— Work instruction —
If a line in the records below contains the word "behind", return that line.

----

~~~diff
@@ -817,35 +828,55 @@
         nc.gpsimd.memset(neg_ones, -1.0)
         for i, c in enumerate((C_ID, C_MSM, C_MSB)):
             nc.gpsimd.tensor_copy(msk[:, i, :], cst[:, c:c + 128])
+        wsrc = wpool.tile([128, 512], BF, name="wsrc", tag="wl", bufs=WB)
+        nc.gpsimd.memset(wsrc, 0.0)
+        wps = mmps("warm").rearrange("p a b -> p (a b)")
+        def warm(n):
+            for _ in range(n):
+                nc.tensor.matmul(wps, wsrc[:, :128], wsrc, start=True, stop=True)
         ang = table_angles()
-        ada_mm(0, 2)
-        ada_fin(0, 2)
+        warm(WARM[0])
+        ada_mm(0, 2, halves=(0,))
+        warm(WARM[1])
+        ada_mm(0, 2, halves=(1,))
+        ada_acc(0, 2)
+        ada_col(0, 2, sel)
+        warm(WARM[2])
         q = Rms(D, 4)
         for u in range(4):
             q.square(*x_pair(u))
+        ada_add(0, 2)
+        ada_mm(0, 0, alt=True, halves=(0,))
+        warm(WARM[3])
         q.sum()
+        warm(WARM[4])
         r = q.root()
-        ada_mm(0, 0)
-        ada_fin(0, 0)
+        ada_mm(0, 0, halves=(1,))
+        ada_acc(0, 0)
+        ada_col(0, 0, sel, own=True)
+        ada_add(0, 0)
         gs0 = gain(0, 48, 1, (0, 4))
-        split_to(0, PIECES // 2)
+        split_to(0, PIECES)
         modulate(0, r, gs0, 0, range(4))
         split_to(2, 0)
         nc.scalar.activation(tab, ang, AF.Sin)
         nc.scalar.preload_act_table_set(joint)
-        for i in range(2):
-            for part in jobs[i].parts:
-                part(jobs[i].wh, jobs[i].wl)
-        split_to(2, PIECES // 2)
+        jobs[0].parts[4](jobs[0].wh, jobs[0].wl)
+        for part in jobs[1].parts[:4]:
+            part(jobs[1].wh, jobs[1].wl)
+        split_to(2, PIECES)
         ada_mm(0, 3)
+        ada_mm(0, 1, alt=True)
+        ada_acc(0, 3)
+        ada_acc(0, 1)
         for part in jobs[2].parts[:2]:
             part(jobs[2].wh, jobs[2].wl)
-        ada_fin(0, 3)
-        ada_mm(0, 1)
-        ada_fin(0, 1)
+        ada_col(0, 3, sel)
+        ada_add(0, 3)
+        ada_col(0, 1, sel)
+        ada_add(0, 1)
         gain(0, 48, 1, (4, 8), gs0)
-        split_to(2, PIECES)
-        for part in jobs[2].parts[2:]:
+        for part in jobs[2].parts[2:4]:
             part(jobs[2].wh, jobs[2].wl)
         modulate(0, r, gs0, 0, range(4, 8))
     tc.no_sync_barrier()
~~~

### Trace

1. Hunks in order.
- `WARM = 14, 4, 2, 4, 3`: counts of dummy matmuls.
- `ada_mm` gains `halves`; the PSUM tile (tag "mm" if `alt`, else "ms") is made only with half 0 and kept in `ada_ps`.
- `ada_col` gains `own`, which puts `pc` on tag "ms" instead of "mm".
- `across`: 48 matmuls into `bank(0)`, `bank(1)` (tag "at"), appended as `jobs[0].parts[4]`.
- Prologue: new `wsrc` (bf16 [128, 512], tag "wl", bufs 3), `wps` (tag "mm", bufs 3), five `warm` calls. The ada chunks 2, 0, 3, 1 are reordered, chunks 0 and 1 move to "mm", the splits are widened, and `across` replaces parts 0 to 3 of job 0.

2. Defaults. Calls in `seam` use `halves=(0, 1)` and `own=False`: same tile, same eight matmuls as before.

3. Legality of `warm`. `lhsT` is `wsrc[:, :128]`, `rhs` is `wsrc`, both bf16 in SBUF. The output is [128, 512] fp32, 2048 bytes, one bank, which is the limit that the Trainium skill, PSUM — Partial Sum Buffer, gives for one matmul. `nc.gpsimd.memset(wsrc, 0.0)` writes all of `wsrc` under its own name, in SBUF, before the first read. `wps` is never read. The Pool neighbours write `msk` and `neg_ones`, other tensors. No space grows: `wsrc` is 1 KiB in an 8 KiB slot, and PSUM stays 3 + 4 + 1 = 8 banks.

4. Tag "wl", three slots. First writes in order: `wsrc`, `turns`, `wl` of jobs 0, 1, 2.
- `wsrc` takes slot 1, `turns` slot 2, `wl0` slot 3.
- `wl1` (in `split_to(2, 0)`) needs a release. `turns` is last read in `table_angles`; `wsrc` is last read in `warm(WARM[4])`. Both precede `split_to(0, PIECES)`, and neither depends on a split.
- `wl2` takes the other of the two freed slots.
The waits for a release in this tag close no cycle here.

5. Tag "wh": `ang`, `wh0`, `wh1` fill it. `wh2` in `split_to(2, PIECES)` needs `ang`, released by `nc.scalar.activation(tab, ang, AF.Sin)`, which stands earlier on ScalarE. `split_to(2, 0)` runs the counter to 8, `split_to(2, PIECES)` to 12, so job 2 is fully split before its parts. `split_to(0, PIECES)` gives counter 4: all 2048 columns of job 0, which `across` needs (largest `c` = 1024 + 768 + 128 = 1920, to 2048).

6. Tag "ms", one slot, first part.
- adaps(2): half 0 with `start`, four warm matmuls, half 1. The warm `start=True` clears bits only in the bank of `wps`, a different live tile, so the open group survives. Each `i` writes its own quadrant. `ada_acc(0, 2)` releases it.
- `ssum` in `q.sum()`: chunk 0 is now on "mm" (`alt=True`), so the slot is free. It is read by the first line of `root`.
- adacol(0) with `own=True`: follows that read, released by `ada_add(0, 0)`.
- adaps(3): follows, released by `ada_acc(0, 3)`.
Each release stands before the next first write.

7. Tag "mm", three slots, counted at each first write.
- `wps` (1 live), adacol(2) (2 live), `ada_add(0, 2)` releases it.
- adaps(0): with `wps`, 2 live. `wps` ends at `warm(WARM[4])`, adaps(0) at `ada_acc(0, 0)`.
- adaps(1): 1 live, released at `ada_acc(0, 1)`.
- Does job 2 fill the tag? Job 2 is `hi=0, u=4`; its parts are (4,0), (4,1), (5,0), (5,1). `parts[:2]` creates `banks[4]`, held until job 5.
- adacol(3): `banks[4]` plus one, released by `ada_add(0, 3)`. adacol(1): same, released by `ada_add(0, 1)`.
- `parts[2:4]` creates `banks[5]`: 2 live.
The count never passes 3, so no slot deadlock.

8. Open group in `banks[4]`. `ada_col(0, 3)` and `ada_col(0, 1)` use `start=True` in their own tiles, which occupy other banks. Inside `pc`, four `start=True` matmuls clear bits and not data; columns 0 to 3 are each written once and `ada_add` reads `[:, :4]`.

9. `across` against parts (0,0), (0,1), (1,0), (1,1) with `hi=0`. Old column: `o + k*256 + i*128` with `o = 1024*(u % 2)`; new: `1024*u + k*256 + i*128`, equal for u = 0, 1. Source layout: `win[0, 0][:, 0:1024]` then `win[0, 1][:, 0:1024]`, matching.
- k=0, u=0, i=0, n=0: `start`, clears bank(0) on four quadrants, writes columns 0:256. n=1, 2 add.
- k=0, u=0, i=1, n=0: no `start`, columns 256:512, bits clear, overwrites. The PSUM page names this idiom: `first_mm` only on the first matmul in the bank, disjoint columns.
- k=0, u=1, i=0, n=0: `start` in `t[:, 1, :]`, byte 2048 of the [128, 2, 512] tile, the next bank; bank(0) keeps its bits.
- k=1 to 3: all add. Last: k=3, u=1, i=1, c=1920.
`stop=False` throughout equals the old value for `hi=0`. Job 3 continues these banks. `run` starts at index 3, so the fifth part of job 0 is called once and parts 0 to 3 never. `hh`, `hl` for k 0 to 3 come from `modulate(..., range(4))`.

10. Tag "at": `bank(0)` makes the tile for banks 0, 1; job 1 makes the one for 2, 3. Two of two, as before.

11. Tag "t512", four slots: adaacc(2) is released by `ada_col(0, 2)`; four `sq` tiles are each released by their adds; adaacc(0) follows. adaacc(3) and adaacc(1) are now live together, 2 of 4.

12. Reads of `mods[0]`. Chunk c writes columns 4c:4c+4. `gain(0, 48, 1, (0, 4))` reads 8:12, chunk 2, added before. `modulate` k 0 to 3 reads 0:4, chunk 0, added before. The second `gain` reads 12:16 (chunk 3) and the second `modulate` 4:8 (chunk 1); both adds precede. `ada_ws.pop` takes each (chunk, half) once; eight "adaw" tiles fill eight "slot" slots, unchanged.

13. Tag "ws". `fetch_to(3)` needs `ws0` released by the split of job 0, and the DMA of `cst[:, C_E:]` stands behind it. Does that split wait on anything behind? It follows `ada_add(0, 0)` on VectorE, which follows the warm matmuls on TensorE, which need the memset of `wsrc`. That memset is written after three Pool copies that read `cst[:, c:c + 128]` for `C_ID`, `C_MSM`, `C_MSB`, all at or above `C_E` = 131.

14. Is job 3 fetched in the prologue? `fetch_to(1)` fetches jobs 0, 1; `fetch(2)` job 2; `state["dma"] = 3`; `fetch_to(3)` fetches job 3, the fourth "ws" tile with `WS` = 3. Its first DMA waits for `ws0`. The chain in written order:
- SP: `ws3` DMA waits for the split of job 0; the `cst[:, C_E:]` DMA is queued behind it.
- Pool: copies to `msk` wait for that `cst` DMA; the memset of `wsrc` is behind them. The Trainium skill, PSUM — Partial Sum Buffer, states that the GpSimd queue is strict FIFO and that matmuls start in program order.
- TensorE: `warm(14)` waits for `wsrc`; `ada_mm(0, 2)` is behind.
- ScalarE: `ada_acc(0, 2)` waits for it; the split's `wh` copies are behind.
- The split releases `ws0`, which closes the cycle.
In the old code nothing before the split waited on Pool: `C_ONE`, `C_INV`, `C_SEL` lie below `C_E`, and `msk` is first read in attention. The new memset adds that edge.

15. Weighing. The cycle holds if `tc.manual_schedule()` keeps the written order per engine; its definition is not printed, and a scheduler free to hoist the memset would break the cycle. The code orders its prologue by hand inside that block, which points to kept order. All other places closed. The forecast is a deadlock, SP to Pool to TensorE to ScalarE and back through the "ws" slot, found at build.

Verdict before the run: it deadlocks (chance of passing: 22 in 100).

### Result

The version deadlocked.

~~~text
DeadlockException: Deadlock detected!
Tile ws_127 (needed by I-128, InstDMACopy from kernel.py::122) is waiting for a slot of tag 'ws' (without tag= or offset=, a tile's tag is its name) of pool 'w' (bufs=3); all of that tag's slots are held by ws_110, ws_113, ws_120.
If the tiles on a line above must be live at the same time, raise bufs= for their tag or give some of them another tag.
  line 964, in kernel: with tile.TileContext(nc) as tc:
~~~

----

— Output for this task —
13. Tag "ws". `fetch_to(3)` needs `ws0` released by the split of job 0, and the DMA of `cst[:, C_E:]` stands behind it. Does that split wait on anything behind? It follows `ada_add(0, 0)` on VectorE, which follows the warm matmuls on TensorE, which need the memset of `wsrc`. That memset is written after three Pool copies that read `cst[:, c:c + 128]` for `C_ID`, `C_MSM`, `C_MSB`, all at or above `C_E` = 131.
- SP: `ws3` DMA waits for the split of job 0; the `cst[:, C_E:]` DMA is queued behind it.
- Pool: copies to `msk` wait for that `cst` DMA; the memset of `wsrc` is behind them. The Trainium skill, PSUM — Partial Sum Buffer, states that the GpSimd queue is strict FIFO and that matmuls start in program order.
- TensorE: `warm(14)` waits for `wsrc`; `ada_mm(0, 2)` is behind.
- ScalarE: `ada_acc(0, 2)` waits for it; the split's `wh` copies are behind.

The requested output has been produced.